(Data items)
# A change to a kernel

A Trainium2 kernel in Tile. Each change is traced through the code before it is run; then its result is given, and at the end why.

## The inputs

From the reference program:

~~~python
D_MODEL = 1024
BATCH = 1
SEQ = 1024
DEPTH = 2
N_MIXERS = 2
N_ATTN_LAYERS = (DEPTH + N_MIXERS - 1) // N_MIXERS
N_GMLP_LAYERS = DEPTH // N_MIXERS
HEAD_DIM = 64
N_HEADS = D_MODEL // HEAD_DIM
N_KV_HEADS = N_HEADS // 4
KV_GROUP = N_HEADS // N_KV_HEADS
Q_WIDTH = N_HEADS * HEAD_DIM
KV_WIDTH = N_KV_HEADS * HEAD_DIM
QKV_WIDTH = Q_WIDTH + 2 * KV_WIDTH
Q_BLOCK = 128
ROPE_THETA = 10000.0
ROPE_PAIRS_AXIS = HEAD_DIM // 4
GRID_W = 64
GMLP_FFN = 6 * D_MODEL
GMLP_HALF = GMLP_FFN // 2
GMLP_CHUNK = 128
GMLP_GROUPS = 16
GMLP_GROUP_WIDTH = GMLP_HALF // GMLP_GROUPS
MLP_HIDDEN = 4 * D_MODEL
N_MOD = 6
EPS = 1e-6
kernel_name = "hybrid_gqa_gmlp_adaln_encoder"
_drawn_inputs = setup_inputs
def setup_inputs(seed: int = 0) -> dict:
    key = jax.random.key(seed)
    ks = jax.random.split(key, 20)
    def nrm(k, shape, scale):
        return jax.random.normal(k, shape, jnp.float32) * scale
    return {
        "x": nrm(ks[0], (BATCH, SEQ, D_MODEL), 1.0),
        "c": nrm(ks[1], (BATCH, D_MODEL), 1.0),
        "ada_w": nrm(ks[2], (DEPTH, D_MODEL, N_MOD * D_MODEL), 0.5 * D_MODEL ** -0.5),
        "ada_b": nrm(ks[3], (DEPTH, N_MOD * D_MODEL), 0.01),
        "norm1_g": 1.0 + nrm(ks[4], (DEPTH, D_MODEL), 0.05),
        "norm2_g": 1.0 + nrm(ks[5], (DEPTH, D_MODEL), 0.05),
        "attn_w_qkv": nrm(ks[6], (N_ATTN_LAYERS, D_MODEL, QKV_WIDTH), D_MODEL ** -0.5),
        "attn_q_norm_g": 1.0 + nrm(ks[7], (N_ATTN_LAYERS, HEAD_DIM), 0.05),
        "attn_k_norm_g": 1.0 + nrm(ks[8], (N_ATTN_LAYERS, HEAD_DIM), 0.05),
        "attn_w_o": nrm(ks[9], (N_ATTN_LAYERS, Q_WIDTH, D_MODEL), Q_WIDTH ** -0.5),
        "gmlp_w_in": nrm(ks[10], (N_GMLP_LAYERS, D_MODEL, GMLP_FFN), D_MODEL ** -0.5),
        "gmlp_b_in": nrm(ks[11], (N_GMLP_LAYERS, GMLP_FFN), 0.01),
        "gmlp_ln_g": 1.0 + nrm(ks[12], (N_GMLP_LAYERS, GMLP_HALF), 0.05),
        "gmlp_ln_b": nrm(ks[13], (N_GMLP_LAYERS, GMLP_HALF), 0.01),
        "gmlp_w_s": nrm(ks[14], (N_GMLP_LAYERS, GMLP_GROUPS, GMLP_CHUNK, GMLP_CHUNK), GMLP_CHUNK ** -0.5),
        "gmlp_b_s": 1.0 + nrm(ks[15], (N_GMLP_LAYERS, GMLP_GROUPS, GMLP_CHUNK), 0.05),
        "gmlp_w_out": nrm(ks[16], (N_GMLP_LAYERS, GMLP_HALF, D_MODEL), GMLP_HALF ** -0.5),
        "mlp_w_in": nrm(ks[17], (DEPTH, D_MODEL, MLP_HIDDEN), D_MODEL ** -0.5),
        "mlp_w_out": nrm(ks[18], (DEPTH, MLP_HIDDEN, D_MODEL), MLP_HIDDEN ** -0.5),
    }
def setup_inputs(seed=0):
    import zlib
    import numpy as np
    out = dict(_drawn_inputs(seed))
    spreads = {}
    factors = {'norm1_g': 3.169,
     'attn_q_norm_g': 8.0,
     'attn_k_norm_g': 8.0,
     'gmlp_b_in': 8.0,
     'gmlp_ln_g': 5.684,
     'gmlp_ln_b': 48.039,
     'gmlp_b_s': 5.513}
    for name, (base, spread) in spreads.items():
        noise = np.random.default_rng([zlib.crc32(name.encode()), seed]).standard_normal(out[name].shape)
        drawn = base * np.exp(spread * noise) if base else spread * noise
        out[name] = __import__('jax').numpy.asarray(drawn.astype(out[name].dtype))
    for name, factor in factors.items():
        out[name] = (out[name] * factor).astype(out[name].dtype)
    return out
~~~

What you are asked to do: When the line with "for name, (base, spread)" is reached in the data above, start copying there, and copy each line exactly until the line with "out[name] = (out[name]" has been copied; copy nothing else.

Answer section:
    for name, (base, spread) in spreads.items():
        noise = np.random.default_rng([zlib.crc32(name.encode()), seed]).standard_normal(out[name].shape)
        drawn = base * np.exp(spread * noise) if base else spread * noise
        out[name] = __import__('jax').numpy.asarray(drawn.astype(out[name].dtype))
    for name, factor in factors.items():
        out[name] = (out[name] * factor).astype(out[name].dtype)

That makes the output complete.